**YOUR ASSIGNMENT**
There is material below. Print exactly the lines starting at the line with "with act.Fori(1, KF" and ending at the line with "NGP:2 * NGP])", ends included, and no others.

**DATASET RECORDS**
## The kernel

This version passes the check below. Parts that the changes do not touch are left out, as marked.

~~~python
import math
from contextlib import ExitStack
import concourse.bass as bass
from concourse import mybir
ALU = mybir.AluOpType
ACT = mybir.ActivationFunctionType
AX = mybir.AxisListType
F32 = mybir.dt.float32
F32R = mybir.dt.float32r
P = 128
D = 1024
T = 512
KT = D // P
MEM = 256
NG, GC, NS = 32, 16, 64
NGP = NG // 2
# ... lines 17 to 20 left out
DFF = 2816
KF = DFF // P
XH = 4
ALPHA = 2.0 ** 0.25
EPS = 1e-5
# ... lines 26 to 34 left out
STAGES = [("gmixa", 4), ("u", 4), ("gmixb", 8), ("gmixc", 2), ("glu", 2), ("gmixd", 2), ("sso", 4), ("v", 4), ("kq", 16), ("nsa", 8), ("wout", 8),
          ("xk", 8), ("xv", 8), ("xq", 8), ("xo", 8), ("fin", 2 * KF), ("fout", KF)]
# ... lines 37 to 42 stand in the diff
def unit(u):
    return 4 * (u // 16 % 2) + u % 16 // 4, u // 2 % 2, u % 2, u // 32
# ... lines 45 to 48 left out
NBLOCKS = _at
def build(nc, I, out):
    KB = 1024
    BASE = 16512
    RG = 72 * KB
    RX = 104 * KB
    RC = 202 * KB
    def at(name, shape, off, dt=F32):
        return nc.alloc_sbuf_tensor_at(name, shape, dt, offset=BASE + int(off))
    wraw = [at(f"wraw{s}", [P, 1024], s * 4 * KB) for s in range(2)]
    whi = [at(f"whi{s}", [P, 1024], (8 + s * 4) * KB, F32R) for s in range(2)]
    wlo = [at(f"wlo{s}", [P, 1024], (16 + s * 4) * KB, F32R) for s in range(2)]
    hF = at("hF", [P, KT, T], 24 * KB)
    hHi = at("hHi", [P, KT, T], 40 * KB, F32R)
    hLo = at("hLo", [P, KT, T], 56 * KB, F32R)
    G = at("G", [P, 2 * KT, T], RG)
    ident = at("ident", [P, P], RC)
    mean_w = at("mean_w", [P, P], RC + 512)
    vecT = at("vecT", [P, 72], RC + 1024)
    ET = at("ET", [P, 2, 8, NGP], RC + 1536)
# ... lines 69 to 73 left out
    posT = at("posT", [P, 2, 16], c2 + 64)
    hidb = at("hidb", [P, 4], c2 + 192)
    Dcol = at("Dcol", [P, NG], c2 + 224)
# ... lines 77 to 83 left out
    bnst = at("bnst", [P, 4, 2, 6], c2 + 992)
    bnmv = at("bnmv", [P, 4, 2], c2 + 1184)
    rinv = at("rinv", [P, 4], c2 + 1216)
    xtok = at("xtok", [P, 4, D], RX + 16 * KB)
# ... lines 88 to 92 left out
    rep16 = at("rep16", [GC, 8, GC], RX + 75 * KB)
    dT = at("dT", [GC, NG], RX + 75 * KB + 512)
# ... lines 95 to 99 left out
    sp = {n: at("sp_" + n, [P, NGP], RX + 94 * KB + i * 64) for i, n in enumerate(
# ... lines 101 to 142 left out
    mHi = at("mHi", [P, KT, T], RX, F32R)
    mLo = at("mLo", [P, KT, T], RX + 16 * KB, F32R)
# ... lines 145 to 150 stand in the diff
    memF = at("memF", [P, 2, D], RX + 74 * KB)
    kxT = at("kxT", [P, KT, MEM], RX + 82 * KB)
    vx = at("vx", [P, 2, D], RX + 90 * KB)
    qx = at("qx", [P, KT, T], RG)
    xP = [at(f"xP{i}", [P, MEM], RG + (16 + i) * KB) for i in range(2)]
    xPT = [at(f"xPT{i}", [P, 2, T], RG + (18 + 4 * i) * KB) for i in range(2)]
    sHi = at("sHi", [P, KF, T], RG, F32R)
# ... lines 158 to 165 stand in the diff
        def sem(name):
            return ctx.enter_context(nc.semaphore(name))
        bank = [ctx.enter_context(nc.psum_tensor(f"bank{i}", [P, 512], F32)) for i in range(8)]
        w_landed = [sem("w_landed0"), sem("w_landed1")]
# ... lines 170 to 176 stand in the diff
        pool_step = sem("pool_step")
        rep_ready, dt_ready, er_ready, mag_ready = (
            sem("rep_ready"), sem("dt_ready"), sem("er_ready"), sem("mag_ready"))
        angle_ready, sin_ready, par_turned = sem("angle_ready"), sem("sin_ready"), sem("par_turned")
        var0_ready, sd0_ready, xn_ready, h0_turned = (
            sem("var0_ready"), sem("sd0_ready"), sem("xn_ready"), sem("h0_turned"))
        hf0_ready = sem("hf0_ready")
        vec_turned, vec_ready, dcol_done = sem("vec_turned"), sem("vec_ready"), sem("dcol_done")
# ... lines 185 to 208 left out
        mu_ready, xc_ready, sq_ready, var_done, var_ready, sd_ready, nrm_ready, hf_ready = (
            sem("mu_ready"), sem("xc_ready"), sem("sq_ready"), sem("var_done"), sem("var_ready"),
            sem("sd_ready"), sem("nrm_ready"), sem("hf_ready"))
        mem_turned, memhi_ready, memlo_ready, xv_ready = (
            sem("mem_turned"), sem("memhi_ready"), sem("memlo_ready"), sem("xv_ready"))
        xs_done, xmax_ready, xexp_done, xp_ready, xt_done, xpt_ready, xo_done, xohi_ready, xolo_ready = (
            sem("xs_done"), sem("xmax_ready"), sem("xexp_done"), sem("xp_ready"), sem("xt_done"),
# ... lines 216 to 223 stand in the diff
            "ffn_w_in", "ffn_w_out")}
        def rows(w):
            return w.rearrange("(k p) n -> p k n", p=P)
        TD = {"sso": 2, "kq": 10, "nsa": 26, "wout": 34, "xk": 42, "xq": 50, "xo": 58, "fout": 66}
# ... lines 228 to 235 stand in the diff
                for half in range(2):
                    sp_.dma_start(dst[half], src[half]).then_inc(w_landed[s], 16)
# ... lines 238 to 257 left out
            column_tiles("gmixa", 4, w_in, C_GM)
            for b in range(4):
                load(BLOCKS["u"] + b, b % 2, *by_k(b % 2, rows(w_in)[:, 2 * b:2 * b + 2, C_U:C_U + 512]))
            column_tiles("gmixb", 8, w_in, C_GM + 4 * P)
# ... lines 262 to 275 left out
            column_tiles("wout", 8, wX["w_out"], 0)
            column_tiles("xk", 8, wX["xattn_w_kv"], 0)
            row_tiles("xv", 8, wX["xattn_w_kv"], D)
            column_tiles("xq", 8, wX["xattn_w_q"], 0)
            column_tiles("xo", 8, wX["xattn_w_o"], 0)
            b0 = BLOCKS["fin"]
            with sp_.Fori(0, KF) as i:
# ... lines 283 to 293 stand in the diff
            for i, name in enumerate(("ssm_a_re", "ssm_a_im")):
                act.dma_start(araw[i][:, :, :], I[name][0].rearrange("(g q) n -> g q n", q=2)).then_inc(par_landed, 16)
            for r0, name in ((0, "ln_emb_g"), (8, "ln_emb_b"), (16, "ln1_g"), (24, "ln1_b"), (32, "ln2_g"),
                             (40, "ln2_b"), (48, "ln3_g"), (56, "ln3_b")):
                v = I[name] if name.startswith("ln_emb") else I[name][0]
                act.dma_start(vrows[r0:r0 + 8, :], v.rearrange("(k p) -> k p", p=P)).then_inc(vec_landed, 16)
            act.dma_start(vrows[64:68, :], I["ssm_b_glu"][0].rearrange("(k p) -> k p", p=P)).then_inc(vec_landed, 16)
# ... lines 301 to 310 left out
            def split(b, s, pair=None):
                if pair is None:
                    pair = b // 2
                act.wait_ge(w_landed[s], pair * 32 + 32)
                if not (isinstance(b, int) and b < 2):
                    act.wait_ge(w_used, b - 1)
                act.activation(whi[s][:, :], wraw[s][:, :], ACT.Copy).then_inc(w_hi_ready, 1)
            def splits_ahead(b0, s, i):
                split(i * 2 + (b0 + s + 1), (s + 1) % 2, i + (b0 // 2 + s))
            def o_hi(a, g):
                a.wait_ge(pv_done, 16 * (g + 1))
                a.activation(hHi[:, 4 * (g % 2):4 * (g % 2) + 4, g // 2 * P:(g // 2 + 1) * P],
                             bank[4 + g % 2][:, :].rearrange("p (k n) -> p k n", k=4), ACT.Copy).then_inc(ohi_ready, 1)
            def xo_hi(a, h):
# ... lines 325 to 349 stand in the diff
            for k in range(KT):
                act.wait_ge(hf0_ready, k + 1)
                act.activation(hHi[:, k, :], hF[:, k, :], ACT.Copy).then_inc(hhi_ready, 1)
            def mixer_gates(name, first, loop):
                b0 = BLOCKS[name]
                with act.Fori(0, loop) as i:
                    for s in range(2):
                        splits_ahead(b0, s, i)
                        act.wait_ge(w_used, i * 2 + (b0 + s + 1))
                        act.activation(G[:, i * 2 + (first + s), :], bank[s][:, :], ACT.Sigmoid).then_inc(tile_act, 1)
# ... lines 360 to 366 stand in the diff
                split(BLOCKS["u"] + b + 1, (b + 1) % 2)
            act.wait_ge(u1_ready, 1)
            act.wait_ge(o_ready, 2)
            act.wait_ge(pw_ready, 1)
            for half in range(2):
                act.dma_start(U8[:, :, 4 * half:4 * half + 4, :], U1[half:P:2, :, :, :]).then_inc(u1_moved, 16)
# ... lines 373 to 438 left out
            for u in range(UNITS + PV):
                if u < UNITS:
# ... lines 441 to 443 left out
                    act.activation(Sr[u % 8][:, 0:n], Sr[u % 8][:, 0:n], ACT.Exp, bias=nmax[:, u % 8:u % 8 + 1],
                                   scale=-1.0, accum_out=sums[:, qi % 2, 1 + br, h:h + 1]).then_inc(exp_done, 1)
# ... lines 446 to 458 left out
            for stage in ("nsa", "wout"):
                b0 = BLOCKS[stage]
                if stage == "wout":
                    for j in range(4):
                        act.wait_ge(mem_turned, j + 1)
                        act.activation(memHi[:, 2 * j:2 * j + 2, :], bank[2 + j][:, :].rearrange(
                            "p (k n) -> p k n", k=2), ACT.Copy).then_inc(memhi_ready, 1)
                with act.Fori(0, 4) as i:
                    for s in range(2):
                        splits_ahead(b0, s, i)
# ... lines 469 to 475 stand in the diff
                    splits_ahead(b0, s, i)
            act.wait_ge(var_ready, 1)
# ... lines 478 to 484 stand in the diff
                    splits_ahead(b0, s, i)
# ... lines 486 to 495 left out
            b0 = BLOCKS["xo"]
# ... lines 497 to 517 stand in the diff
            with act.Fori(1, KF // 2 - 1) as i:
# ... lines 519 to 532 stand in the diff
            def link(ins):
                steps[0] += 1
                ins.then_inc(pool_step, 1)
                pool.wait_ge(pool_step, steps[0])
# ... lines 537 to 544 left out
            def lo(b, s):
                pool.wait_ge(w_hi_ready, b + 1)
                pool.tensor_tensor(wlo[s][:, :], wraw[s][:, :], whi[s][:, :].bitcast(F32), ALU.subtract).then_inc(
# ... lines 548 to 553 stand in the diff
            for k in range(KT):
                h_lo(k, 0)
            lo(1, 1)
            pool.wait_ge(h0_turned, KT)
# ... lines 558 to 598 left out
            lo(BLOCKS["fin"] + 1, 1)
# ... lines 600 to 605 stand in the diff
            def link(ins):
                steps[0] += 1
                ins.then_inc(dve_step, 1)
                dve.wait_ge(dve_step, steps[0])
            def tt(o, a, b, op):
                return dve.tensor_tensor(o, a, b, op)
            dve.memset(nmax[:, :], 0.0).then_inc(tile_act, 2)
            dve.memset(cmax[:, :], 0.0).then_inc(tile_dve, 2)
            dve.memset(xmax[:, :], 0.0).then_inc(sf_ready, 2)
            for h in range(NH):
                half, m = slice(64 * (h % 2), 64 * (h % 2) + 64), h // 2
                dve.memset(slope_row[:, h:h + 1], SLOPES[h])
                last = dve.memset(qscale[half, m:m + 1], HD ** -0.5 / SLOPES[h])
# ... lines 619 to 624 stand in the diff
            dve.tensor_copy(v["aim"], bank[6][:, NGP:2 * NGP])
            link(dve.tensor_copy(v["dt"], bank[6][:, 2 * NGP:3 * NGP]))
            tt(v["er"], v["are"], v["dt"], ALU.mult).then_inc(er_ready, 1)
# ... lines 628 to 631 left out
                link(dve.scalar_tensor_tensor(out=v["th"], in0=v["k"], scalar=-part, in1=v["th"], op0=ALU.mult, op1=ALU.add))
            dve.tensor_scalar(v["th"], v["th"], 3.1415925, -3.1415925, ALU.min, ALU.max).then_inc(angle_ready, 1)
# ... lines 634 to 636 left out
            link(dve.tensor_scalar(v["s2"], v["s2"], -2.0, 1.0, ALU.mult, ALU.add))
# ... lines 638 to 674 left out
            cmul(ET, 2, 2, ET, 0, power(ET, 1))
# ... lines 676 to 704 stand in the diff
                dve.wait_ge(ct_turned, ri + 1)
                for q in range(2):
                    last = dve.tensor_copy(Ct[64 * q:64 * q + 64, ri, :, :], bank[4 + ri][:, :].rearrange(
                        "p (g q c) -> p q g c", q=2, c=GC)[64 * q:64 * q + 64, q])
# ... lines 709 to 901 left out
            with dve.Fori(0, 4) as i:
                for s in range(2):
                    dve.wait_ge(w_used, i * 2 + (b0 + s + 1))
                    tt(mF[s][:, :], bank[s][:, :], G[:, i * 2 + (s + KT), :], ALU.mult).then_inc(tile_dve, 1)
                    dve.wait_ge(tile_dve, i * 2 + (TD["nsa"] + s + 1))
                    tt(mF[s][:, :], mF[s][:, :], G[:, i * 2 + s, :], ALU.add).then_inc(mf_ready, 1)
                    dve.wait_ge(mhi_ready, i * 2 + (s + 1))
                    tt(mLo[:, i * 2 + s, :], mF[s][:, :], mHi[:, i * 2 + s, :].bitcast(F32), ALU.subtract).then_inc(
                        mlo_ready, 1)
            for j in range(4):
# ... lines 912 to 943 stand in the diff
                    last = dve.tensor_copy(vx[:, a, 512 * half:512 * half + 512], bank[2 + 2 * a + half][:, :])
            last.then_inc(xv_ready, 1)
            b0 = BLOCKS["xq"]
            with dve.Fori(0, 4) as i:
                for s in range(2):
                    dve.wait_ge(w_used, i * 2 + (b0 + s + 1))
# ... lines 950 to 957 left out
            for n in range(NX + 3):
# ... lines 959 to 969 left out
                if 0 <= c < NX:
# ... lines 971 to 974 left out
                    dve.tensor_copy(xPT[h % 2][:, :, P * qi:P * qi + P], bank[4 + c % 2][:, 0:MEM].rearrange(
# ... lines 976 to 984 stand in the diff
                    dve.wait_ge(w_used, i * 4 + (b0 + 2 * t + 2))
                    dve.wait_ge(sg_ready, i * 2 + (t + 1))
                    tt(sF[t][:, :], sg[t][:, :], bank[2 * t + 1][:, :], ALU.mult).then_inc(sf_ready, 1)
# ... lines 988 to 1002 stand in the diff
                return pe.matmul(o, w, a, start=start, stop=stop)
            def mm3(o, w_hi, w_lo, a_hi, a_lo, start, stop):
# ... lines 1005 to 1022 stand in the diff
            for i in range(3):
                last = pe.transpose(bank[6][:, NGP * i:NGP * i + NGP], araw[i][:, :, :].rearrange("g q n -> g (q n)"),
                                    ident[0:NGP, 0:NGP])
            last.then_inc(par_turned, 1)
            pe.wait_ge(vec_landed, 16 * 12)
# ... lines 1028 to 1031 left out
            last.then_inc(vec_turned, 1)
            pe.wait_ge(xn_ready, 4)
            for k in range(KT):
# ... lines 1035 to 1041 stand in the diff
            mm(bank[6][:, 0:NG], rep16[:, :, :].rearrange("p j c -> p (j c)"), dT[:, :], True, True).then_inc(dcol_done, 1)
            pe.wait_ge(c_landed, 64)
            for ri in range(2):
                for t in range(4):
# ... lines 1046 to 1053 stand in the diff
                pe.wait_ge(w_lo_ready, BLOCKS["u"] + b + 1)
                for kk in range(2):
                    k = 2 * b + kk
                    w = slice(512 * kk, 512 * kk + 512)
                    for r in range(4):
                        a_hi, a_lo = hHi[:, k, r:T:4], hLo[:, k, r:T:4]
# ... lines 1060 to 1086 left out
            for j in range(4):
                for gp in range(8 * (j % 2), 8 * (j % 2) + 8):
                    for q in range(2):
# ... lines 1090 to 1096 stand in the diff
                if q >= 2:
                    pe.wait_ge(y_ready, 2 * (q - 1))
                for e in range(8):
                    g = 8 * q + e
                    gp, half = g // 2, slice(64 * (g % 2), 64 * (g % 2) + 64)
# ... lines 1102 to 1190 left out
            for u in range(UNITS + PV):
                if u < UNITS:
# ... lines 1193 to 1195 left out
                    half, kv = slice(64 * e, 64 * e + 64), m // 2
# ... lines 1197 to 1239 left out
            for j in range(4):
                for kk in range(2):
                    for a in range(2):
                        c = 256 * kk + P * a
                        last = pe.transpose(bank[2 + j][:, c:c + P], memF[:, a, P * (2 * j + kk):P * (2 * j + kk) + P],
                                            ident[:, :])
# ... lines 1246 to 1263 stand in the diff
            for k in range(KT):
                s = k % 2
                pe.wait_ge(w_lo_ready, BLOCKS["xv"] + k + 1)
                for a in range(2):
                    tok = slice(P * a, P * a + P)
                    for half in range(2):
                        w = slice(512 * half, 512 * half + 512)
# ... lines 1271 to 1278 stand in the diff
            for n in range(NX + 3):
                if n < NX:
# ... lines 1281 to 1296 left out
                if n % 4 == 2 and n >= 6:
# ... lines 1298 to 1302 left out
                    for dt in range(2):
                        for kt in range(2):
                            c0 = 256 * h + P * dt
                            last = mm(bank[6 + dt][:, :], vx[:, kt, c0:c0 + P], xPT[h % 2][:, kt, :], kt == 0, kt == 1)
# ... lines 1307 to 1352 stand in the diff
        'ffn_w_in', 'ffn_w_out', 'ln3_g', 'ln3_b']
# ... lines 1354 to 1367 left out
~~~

**SOLUTION TO THE PROBLEM**
            with act.Fori(1, KF // 2 - 1) as i:
# ... lines 519 to 532 stand in the diff
            def link(ins):
                steps[0] += 1
                ins.then_inc(pool_step, 1)
                pool.wait_ge(pool_step, steps[0])
# ... lines 537 to 544 left out
            def lo(b, s):
                pool.wait_ge(w_hi_ready, b + 1)
                pool.tensor_tensor(wlo[s][:, :], wraw[s][:, :], whi[s][:, :].bitcast(F32), ALU.subtract).then_inc(
# ... lines 548 to 553 stand in the diff
            for k in range(KT):
                h_lo(k, 0)
            lo(1, 1)
            pool.wait_ge(h0_turned, KT)
# ... lines 558 to 598 left out
            lo(BLOCKS["fin"] + 1, 1)
# ... lines 600 to 605 stand in the diff
            def link(ins):
                steps[0] += 1
                ins.then_inc(dve_step, 1)
                dve.wait_ge(dve_step, steps[0])
            def tt(o, a, b, op):
                return dve.tensor_tensor(o, a, b, op)
            dve.memset(nmax[:, :], 0.0).then_inc(tile_act, 2)
            dve.memset(cmax[:, :], 0.0).then_inc(tile_dve, 2)
            dve.memset(xmax[:, :], 0.0).then_inc(sf_ready, 2)
            for h in range(NH):
                half, m = slice(64 * (h % 2), 64 * (h % 2) + 64), h // 2
                dve.memset(slope_row[:, h:h + 1], SLOPES[h])
                last = dve.memset(qscale[half, m:m + 1], HD ** -0.5 / SLOPES[h])
# ... lines 619 to 624 stand in the diff
            dve.tensor_copy(v["aim"], bank[6][:, NGP:2 * NGP])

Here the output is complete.